WHAT IS BEING ASKED
With both ends included, repeat exactly the lines of the entries below from the one containing "rings and yields." down to the one containing "2. PSUM space: 3", and no others.
####
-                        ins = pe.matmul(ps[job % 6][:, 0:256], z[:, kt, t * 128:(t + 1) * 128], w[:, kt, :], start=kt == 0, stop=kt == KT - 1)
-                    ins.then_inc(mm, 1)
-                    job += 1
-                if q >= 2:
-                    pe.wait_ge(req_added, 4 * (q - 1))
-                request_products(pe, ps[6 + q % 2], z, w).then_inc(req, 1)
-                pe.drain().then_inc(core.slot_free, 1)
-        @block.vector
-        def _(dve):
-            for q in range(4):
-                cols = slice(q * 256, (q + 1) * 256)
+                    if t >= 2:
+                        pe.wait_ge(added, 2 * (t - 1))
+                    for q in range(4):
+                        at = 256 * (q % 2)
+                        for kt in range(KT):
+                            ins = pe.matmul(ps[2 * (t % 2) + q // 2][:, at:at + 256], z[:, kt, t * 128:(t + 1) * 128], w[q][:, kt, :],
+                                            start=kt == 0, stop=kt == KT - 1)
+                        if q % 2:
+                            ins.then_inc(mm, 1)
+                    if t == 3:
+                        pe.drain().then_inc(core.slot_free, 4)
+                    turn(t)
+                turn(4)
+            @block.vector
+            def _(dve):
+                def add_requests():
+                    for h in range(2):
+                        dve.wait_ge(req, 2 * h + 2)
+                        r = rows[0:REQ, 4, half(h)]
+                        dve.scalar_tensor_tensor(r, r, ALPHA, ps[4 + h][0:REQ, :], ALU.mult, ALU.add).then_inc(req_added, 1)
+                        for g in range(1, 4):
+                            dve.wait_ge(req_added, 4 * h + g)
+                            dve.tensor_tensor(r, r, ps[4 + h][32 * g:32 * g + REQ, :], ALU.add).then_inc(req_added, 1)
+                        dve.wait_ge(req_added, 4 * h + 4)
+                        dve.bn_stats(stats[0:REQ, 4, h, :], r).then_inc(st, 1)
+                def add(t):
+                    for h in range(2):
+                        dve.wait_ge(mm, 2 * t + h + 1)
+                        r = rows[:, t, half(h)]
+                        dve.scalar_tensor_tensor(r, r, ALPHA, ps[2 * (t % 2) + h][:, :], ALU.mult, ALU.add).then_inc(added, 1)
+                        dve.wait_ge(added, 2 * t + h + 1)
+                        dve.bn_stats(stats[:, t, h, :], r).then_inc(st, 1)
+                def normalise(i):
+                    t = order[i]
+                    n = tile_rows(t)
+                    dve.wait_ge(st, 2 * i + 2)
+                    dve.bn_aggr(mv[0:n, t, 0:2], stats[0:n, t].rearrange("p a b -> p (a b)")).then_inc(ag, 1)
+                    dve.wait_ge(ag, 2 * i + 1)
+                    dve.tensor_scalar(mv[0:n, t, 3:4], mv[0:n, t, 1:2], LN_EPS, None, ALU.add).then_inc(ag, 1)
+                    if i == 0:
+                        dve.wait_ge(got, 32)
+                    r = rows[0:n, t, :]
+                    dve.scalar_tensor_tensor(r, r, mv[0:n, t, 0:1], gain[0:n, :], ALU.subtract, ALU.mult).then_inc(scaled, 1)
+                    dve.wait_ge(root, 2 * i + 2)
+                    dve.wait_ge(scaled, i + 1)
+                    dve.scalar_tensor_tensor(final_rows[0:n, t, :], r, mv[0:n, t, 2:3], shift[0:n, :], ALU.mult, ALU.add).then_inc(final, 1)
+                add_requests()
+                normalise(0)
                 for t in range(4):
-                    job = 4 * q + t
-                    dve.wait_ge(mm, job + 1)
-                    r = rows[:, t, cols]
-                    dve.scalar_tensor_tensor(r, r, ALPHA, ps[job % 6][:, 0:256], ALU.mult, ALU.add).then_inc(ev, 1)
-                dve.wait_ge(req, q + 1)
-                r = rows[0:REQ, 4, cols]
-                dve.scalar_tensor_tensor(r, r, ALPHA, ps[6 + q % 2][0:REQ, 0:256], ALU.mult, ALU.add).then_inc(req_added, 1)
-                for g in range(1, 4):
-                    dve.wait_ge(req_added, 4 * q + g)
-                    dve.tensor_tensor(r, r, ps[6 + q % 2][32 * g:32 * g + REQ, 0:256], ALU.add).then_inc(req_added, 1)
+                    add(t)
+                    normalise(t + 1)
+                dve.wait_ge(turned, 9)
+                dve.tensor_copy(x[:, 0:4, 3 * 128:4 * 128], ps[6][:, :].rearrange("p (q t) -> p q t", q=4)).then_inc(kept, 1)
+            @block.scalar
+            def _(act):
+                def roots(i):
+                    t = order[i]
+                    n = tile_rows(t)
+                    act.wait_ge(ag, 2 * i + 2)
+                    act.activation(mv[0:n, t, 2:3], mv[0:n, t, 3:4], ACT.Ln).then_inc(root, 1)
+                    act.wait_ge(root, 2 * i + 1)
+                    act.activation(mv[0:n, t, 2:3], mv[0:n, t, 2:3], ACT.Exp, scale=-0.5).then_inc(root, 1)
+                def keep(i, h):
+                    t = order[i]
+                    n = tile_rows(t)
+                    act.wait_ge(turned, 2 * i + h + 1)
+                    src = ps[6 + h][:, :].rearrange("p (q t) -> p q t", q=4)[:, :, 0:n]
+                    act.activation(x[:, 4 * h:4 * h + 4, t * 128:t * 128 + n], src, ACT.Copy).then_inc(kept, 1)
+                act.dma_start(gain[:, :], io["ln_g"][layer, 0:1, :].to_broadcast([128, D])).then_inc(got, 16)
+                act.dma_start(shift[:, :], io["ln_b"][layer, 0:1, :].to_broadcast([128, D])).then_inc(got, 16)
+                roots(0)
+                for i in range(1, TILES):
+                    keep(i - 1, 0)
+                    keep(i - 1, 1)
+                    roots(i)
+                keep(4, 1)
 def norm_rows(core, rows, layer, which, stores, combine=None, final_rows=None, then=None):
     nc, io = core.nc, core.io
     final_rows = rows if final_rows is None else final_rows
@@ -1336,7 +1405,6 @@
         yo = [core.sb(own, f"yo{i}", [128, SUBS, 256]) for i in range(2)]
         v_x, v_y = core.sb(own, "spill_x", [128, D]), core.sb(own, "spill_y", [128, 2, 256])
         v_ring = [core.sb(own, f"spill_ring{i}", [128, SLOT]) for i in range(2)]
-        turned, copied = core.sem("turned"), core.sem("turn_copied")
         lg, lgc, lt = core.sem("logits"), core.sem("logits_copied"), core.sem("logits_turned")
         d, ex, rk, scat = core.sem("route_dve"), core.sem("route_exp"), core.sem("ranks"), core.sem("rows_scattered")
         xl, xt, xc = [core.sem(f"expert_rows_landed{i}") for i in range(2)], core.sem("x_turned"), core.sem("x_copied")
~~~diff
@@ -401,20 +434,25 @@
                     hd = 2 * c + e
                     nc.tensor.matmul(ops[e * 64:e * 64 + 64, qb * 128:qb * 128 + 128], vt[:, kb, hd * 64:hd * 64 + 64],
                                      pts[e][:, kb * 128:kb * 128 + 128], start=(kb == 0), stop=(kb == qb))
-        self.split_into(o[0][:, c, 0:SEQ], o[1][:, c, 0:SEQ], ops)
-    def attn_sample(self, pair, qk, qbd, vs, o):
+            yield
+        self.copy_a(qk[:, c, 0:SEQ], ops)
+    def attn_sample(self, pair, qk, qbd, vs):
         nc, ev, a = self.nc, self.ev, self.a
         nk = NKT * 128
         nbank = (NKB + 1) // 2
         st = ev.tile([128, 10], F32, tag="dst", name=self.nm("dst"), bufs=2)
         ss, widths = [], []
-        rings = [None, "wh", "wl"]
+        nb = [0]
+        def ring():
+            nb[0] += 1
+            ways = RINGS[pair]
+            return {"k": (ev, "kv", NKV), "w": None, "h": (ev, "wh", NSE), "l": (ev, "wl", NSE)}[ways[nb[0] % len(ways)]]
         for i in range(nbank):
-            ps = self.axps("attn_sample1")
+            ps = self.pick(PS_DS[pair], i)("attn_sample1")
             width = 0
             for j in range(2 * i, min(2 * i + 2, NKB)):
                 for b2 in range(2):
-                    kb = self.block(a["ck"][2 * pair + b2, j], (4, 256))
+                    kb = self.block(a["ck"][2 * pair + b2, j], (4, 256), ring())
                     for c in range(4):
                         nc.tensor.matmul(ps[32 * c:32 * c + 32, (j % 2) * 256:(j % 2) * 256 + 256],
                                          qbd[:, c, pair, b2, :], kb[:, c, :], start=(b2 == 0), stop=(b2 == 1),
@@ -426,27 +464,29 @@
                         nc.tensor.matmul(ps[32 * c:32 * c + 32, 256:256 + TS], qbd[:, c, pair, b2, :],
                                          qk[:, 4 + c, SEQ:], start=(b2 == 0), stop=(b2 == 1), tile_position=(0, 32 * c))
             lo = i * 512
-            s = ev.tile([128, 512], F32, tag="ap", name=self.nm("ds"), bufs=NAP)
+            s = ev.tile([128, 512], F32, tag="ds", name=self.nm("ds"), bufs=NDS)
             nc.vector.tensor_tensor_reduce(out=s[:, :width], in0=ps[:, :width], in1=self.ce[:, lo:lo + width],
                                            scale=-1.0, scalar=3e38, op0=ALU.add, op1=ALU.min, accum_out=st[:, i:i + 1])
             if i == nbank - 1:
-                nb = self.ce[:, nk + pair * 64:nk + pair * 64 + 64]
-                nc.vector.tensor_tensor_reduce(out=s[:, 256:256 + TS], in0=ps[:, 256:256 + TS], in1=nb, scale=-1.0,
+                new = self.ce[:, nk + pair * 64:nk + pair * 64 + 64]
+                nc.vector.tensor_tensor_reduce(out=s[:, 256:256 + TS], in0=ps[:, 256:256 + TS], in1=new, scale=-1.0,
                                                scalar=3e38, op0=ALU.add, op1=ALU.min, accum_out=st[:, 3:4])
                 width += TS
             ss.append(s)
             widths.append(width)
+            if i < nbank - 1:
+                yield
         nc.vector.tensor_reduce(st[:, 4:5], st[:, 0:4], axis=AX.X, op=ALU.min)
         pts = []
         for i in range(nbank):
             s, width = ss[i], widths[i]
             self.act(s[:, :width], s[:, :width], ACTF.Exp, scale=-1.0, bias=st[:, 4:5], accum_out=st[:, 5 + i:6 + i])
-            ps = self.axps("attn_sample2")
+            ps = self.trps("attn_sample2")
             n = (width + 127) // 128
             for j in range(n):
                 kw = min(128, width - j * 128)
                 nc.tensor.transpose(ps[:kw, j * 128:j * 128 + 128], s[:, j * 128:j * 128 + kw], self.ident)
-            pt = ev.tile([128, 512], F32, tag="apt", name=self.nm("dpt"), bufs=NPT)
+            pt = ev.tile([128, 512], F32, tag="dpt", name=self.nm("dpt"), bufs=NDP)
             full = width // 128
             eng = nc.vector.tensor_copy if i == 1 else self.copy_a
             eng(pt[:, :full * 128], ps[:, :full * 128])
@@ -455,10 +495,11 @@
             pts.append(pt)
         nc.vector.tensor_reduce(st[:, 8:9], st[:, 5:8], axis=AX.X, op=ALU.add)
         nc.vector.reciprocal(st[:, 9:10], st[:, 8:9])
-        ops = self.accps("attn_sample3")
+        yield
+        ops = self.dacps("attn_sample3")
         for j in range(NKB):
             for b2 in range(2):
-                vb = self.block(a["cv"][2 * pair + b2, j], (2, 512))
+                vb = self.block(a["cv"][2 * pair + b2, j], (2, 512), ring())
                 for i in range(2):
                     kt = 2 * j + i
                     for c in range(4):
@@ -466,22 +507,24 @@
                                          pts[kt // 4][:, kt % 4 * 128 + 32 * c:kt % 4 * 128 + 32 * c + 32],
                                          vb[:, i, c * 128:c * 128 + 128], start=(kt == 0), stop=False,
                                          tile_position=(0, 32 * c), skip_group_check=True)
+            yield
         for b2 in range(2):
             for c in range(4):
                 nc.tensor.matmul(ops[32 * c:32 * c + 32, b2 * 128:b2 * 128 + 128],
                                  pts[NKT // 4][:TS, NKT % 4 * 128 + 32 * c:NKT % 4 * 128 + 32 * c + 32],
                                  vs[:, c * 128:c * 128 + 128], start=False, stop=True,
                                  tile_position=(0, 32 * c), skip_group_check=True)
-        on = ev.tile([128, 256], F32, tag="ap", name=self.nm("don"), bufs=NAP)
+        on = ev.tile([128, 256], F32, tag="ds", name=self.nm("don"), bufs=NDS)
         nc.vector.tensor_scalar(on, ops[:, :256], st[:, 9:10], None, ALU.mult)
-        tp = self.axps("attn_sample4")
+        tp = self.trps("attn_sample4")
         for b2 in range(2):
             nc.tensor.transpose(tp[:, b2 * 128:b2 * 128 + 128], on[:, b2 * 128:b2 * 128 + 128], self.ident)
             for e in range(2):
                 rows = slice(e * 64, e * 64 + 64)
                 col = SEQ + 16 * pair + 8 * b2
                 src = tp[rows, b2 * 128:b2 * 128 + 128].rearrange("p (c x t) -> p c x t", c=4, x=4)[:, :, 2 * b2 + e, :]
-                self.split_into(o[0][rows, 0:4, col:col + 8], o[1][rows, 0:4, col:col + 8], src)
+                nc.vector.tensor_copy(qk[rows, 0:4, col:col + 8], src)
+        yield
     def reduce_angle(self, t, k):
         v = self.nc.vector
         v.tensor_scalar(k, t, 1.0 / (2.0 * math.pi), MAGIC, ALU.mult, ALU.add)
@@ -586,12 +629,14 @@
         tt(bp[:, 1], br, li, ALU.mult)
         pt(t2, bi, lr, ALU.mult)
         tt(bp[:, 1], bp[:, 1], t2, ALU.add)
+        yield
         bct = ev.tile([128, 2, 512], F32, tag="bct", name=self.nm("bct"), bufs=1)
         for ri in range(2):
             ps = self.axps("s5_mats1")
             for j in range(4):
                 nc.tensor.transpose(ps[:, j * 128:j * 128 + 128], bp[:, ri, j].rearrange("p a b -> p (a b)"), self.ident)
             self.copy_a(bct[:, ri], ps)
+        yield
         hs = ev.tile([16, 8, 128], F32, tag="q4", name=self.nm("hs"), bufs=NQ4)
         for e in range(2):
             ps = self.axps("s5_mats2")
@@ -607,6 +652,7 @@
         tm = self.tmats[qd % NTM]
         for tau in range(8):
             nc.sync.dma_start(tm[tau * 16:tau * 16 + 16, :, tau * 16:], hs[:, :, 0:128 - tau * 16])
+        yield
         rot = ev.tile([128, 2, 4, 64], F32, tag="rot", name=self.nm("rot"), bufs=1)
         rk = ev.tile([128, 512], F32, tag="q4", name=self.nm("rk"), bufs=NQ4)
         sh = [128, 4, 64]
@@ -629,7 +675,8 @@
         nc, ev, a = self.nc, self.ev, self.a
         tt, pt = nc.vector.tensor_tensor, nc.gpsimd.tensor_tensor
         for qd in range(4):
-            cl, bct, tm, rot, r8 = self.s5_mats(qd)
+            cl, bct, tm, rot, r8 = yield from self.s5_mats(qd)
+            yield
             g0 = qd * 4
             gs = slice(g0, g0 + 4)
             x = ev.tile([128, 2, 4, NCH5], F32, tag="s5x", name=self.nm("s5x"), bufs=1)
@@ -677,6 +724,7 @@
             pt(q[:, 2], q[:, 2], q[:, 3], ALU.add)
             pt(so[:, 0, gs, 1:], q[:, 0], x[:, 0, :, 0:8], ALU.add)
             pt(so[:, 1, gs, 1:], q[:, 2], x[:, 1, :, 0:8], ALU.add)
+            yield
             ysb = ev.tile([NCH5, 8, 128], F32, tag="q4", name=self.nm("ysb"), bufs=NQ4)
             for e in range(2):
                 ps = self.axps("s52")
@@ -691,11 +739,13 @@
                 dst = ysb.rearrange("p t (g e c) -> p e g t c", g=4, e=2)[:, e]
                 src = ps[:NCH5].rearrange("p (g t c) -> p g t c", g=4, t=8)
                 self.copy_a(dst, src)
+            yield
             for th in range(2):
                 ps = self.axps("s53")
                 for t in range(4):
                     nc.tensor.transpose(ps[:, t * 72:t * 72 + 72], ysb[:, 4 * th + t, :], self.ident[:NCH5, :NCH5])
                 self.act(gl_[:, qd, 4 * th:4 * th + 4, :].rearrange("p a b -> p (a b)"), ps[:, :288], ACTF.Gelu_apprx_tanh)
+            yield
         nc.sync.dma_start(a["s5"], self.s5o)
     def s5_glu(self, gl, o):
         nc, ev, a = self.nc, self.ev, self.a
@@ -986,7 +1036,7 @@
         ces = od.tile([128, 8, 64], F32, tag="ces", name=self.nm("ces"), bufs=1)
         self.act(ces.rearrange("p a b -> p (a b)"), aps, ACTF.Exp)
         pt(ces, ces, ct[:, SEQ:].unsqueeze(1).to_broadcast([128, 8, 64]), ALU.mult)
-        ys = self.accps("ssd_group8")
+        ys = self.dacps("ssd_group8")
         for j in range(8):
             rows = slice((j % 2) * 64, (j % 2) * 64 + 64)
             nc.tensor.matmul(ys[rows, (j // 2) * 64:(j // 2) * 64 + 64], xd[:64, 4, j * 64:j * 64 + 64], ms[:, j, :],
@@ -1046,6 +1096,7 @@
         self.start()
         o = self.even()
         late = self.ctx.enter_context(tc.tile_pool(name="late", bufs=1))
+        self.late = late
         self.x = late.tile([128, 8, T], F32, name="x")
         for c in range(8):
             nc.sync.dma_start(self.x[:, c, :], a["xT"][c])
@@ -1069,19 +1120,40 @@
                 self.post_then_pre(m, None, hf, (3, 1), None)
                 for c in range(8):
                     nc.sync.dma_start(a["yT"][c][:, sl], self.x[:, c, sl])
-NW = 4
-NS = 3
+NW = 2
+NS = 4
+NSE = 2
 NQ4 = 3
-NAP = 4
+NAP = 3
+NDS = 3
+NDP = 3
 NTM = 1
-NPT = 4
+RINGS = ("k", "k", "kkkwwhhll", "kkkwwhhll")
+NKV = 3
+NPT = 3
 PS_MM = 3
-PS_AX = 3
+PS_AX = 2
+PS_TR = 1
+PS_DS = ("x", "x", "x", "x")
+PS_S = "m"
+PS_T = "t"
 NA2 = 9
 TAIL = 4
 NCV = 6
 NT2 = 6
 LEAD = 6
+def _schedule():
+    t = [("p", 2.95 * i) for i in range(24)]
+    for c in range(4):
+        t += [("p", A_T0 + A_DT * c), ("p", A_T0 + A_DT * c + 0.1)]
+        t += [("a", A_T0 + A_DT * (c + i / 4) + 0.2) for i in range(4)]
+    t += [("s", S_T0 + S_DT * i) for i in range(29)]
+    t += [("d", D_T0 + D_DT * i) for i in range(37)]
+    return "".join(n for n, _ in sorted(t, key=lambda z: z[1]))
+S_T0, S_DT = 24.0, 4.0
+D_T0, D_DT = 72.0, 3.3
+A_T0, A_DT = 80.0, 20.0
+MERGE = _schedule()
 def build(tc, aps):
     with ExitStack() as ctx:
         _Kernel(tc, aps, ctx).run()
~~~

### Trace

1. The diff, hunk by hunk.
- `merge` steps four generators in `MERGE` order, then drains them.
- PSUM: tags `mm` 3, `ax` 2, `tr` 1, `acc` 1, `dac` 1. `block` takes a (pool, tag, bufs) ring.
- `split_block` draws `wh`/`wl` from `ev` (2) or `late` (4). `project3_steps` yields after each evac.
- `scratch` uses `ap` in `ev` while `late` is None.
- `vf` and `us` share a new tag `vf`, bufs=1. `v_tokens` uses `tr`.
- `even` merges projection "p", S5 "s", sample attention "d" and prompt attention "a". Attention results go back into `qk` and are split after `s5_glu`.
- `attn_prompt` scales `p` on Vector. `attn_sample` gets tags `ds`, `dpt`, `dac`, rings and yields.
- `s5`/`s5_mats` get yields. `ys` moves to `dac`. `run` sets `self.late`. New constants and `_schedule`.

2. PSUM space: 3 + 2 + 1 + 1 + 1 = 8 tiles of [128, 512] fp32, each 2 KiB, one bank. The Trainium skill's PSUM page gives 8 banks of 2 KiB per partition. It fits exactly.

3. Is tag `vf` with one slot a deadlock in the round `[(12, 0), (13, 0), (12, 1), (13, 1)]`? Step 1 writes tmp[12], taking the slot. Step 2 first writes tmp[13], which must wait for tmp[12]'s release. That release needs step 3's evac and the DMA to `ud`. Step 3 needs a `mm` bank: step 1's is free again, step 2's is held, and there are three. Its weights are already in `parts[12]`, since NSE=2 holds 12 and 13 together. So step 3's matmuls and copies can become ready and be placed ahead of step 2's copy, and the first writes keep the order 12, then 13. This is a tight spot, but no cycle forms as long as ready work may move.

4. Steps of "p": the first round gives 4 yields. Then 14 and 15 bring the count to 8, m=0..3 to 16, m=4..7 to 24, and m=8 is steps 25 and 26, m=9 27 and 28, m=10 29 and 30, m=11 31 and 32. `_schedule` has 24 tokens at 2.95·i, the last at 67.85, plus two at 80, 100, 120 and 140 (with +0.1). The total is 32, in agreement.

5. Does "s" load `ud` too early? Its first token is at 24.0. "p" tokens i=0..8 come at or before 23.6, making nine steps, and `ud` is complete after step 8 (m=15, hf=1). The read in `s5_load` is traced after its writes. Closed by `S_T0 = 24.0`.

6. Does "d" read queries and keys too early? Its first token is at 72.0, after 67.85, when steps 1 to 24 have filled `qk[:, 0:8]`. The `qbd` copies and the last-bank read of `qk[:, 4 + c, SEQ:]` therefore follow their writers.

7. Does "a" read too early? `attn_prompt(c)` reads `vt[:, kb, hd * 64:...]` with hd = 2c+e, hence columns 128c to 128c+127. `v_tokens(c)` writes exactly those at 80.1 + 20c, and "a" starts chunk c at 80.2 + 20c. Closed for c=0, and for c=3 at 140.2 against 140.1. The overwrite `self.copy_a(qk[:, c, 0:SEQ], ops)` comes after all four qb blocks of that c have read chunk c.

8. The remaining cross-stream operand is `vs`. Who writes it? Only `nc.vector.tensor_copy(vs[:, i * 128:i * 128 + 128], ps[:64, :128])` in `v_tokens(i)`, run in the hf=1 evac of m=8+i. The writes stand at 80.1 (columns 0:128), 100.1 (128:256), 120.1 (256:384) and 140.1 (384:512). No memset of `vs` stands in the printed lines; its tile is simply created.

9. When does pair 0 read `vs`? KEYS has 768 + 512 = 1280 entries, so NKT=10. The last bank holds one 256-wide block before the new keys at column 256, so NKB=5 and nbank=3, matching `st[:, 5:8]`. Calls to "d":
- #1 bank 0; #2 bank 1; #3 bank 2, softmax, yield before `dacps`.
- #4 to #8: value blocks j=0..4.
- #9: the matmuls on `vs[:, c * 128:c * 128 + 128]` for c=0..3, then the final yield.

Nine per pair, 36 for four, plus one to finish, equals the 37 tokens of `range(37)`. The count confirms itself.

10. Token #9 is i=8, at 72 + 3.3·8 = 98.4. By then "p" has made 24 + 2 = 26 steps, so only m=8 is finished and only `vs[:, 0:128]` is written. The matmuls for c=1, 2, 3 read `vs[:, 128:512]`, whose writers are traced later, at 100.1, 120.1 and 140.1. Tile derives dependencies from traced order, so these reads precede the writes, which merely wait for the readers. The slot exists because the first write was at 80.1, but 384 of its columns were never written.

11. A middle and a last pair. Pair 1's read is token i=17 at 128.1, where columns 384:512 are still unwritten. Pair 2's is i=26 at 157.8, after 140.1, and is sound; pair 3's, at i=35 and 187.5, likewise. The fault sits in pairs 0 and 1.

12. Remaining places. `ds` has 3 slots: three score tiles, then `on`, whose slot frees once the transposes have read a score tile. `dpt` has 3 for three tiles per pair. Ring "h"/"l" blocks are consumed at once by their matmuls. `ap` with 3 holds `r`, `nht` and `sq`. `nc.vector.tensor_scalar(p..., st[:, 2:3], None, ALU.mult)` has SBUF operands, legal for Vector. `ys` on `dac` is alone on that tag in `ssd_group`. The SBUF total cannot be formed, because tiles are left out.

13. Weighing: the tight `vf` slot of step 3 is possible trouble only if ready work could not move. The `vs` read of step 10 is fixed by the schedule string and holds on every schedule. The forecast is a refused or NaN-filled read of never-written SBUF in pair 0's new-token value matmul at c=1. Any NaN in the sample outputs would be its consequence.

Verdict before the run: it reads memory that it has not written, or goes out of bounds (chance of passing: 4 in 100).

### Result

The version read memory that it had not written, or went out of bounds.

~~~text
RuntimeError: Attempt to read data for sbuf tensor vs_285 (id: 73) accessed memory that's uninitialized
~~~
####
WRITTEN REPLY
- `attn_prompt` scales `p` on Vector. `attn_sample` gets tags `ds`, `dpt`, `dac`, rings and yields.
- `s5`/`s5_mats` get yields. `ys` moves to `dac`. `run` sets `self.late`. New constants and `_schedule`.

2. PSUM space: 3 + 2 + 1 + 1 + 1 = 8 tiles of [128, 512] fp32, each 2 KiB, one bank. The Trainium skill's PSUM page gives 8 banks of 2 KiB per partition. It fits exactly.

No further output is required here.